● **EXERCISE REQUIREMENTS**: The lines to copy are those with "side" in them. Pull each one from the entries below.

DATA LISTING section start

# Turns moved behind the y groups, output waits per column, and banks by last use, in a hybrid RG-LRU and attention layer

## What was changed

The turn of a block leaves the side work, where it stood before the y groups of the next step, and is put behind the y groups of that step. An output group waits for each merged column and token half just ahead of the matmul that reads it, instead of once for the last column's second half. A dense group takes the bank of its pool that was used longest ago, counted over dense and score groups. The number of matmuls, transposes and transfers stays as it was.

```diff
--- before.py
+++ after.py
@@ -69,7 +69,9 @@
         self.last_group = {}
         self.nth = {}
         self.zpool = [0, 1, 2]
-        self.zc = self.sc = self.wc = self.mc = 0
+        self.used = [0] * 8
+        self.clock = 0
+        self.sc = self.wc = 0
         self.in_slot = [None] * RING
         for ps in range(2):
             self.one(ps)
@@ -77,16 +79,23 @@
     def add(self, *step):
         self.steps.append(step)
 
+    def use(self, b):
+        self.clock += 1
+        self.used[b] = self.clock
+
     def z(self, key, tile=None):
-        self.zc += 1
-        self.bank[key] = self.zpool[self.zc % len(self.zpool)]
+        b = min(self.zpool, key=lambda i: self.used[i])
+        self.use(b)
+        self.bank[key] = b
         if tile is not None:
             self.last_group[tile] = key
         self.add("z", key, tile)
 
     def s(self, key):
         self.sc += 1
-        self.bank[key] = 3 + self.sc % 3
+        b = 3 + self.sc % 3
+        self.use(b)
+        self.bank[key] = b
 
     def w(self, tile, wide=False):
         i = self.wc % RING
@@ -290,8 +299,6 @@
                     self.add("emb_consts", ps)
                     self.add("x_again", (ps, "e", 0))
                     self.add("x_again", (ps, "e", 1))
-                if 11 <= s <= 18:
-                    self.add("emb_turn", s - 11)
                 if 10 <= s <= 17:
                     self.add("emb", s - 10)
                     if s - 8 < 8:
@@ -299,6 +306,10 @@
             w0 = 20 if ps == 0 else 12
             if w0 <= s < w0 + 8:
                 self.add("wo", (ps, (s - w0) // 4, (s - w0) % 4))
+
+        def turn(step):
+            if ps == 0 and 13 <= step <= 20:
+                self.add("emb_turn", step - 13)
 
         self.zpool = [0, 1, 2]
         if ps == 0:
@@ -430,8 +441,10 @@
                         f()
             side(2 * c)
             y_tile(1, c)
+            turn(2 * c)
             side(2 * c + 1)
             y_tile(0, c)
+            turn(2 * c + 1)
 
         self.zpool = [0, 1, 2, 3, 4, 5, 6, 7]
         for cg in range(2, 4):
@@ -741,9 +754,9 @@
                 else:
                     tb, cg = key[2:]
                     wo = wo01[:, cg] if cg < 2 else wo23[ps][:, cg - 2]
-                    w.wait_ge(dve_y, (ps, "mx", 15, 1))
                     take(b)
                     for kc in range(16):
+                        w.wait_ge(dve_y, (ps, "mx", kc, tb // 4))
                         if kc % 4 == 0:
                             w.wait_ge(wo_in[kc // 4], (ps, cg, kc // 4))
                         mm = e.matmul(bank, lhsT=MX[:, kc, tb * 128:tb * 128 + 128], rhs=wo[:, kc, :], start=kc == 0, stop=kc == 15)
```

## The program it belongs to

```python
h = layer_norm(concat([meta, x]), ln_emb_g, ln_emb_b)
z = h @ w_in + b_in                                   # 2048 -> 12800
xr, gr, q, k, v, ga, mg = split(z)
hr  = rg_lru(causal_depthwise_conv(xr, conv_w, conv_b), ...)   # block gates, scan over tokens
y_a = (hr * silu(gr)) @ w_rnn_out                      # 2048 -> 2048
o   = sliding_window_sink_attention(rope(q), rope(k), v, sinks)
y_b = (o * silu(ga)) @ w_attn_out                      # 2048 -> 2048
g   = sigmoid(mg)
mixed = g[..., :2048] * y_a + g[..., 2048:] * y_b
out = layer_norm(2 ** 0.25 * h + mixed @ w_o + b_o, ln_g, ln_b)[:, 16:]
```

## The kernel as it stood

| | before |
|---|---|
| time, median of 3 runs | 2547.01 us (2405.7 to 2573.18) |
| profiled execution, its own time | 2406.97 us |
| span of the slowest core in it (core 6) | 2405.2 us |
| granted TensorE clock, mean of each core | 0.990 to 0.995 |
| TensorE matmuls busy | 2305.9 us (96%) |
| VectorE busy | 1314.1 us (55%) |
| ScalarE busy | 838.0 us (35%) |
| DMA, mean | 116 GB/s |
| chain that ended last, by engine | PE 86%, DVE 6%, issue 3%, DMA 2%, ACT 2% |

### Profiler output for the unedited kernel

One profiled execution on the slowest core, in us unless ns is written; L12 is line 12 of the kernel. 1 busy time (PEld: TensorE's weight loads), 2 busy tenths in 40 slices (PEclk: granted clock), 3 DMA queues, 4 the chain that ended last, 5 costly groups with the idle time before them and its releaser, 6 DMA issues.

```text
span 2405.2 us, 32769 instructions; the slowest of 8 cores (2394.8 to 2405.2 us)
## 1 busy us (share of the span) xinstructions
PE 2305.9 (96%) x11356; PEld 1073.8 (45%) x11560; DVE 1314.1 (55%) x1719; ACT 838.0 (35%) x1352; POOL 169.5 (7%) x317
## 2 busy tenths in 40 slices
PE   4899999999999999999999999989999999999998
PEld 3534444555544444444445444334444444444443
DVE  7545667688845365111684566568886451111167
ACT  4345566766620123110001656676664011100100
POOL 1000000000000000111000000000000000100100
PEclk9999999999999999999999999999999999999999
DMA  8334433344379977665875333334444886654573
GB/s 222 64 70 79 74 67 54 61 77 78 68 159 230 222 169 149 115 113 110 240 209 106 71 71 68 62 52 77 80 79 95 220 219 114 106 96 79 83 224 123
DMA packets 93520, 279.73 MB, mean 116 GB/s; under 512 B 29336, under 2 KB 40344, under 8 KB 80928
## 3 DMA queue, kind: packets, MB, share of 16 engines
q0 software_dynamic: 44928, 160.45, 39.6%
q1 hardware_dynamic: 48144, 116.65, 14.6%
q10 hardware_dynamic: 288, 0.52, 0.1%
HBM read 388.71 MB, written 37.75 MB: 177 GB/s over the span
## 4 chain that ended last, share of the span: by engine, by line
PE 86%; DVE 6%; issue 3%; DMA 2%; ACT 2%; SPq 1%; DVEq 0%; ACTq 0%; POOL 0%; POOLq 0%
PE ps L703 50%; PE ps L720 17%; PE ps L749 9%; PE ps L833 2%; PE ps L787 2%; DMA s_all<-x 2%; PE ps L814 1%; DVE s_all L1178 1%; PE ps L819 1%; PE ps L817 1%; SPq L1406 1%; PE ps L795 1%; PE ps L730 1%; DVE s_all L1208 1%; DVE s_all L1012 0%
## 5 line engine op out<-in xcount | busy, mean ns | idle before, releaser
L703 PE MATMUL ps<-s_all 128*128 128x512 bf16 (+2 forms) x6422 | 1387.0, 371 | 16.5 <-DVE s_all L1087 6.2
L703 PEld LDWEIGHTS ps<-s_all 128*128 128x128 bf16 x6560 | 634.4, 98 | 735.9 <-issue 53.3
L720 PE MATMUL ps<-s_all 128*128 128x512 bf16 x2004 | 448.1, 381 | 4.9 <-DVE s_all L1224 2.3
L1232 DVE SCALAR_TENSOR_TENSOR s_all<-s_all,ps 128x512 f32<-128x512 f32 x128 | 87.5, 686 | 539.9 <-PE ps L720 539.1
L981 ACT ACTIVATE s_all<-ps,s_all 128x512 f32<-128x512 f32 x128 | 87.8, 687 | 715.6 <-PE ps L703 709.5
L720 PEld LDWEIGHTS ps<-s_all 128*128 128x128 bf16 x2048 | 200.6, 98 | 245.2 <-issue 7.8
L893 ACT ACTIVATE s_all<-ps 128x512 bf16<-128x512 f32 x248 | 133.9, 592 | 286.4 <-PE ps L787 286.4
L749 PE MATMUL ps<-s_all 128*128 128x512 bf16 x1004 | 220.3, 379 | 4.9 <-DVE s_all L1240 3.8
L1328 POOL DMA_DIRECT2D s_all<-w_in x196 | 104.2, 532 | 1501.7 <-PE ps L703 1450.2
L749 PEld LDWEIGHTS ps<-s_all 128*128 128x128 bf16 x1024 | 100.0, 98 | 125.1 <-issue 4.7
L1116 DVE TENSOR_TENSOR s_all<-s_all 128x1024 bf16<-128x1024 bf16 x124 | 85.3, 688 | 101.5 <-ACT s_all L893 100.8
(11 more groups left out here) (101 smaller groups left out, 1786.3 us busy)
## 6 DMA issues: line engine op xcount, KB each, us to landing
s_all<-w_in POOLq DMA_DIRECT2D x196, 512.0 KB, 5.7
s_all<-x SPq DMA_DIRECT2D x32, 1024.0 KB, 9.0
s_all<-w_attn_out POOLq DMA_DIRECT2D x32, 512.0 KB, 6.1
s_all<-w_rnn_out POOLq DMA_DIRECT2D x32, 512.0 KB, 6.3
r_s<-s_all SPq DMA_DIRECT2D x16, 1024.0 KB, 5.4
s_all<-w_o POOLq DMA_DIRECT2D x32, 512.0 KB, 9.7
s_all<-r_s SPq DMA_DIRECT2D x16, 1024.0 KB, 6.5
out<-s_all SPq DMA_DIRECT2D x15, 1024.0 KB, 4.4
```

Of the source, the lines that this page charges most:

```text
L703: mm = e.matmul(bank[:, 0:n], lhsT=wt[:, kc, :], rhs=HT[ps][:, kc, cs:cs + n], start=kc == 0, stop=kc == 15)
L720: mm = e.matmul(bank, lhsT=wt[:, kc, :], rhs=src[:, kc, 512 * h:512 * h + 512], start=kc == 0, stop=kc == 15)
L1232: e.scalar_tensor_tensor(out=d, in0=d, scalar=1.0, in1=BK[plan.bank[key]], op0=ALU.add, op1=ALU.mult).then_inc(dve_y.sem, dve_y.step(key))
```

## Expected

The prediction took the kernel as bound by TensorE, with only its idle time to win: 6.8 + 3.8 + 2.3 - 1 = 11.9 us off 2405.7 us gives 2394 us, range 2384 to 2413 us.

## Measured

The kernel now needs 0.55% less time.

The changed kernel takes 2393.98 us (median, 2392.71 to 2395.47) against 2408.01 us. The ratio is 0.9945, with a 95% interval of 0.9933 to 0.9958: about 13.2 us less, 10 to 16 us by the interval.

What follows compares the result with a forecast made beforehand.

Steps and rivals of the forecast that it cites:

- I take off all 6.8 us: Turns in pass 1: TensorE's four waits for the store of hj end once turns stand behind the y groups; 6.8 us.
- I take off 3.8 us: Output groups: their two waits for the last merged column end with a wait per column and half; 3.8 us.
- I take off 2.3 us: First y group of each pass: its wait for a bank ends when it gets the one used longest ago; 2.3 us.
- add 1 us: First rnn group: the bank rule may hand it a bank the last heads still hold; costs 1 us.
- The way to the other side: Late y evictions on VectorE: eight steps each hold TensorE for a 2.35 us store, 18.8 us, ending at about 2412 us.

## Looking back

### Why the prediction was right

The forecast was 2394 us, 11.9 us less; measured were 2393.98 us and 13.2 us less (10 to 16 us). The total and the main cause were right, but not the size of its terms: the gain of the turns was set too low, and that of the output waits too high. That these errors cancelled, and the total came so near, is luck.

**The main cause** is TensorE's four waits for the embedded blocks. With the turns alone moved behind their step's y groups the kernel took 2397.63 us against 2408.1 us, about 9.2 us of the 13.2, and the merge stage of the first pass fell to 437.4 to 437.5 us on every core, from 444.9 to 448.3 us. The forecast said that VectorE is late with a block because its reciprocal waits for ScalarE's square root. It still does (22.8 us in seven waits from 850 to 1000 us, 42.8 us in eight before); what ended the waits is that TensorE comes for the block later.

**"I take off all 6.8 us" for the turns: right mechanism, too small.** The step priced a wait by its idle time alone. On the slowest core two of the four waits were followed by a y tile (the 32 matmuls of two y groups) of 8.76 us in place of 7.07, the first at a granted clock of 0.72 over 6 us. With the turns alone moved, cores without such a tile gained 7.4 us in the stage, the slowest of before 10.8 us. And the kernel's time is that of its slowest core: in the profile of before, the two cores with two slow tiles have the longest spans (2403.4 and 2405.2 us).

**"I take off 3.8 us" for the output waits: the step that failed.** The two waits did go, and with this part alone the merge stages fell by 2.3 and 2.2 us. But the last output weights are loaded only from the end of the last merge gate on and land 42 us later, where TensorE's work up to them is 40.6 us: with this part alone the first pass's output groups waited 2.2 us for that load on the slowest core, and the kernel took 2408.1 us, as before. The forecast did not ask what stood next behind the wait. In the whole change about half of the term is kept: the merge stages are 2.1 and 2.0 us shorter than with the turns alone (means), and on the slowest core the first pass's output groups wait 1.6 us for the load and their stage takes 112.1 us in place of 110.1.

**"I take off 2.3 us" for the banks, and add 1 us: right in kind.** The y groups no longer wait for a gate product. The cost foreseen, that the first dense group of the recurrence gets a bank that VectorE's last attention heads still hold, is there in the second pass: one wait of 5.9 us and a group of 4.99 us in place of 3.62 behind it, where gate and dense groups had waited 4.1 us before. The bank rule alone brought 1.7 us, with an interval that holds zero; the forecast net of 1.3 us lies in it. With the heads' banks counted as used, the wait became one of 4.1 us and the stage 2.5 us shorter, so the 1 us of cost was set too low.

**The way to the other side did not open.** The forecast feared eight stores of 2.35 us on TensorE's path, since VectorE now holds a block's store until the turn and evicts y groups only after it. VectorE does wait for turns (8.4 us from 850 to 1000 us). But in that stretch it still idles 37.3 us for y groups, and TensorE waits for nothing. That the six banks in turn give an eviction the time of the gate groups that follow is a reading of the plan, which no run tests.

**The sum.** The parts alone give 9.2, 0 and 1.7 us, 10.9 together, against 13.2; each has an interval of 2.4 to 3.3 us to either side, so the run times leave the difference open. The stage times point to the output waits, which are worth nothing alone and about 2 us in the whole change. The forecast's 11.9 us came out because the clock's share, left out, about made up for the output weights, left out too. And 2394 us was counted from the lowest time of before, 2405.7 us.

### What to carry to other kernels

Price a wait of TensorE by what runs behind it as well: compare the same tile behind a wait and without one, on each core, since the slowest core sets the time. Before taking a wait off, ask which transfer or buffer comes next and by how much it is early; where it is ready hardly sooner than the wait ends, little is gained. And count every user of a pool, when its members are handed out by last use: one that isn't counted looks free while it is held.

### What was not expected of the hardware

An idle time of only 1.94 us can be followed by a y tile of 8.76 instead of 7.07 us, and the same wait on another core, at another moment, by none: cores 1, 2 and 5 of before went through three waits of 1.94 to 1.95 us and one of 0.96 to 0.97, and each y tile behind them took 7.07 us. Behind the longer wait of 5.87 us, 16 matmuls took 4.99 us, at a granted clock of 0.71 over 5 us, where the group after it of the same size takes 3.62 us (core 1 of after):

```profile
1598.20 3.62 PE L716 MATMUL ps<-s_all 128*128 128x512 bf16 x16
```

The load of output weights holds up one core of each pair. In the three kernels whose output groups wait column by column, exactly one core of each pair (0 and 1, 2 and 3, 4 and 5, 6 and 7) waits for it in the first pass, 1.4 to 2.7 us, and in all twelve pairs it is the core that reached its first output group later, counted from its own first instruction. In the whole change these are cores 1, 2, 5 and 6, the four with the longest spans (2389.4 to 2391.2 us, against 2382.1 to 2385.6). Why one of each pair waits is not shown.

DATA LISTING section end

● **FINISHED TASK**:
The turn of a block leaves the side work, where it stood before the y groups of the next step, and is put behind the y groups of that step. An output group waits for each merged column and token half just ahead of the matmul that reads it, instead of once for the last column's second half. A dense group takes the bank of its pool that was used longest ago, counted over dense and score groups. The number of matmuls, transposes and transfers stays as it was.
             side(2 * c)
             side(2 * c + 1)
- The way to the other side: Late y evictions on VectorE: eight steps each hold TensorE for a 2.35 us store, 18.8 us, ending at about 2412 us.
**The way to the other side did not open.** The forecast feared eight stores of 2.35 us on TensorE's path, since VectorE now holds a block's store until the turn and evicts y groups only after it. VectorE does wait for turns (8.4 us from 850 to 1000 us). But in that stretch it still idles 37.3 us for y groups, and TensorE waits for nothing. That the six banks in turn give an eviction the time of the gate groups that follow is a reading of the plan, which no run tests.
**The sum.** The parts alone give 9.2, 0 and 1.7 us, 10.9 together, against 13.2; each has an interval of 2.4 to 3.3 us to either side, so the run times leave the difference open. The stage times point to the output waits, which are worth nothing alone and about 2 us in the whole change. The forecast's 11.9 us came out because the clock's share, left out, about made up for the output weights, left out too. And 2394 us was counted from the lowest time of before, 2405.7 us.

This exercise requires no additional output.